Saved entries:
::::::
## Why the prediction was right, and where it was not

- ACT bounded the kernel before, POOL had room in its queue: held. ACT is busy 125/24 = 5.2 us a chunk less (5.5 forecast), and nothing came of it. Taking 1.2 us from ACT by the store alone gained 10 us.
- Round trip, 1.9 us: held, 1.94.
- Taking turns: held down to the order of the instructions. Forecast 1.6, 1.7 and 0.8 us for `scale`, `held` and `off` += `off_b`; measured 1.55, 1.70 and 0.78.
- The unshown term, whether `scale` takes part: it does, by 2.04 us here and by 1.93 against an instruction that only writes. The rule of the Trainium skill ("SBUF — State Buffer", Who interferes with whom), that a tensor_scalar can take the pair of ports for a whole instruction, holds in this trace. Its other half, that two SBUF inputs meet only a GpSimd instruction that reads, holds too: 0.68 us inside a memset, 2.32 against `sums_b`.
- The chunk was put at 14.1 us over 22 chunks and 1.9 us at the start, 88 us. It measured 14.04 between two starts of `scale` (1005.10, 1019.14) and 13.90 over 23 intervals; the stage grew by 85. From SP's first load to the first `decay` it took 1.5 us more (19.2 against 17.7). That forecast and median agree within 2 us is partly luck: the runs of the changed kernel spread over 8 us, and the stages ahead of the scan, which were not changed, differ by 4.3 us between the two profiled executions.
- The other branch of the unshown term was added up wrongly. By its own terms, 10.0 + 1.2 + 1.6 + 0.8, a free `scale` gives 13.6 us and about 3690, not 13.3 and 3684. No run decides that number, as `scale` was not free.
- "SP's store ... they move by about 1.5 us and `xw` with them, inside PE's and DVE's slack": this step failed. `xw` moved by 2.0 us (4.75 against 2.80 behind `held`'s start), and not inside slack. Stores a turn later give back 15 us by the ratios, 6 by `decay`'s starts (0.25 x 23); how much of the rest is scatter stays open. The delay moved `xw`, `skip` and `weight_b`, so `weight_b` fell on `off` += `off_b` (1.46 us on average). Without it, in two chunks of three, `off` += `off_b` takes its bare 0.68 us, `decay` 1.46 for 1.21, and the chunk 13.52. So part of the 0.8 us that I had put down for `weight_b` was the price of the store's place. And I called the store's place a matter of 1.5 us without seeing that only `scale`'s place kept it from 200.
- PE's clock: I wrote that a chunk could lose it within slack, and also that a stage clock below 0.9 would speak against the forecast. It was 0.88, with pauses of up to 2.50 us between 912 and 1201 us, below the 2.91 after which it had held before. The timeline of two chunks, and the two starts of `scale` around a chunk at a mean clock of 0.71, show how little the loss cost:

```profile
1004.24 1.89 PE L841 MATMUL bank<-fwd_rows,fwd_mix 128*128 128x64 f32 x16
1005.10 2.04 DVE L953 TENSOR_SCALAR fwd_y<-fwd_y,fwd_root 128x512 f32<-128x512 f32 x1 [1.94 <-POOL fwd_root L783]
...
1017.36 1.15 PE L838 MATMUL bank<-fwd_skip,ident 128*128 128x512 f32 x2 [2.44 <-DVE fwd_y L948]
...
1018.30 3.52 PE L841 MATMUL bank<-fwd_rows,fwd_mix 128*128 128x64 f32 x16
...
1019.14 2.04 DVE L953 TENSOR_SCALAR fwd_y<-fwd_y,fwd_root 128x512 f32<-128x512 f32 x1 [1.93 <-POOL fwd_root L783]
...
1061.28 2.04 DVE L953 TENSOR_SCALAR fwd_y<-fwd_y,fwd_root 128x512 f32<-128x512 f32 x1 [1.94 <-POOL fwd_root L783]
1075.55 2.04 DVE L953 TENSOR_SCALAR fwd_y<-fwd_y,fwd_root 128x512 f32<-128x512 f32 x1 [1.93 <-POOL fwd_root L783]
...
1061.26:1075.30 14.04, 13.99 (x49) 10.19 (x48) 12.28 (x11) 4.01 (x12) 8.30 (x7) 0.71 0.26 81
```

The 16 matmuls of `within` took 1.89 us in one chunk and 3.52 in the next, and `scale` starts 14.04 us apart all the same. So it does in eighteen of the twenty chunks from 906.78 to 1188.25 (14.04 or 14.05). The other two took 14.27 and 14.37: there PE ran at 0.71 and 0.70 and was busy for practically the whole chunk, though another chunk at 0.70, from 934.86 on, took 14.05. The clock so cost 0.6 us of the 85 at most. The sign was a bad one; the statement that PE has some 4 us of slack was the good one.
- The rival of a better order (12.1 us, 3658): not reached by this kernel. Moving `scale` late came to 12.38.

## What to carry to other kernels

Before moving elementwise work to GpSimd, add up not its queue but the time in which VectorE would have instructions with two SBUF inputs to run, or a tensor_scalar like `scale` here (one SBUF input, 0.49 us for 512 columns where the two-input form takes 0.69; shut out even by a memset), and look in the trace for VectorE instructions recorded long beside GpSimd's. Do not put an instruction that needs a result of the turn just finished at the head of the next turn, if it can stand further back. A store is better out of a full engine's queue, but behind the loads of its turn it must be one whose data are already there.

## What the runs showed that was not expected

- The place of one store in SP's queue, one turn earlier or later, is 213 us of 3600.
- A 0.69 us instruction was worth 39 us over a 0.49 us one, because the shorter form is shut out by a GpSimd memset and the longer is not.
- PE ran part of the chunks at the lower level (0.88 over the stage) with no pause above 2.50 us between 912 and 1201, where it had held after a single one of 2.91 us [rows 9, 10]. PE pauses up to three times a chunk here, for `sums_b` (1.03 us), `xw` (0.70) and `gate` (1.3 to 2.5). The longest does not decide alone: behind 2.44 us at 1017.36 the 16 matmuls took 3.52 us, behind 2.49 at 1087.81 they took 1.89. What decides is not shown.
::::::
▶ Problem description
Copy, please, exactly the lines that start at the first line of the data and end at the line containing "- Round trip, 1.9 us: held, 1.94.", both kept and no others.

▶ Your response
## Why the prediction was right, and where it was not

- ACT bounded the kernel before, POOL had room in its queue: held. ACT is busy 125/24 = 5.2 us a chunk less (5.5 forecast), and nothing came of it. Taking 1.2 us from ACT by the store alone gained 10 us.
- Round trip, 1.9 us: held, 1.94.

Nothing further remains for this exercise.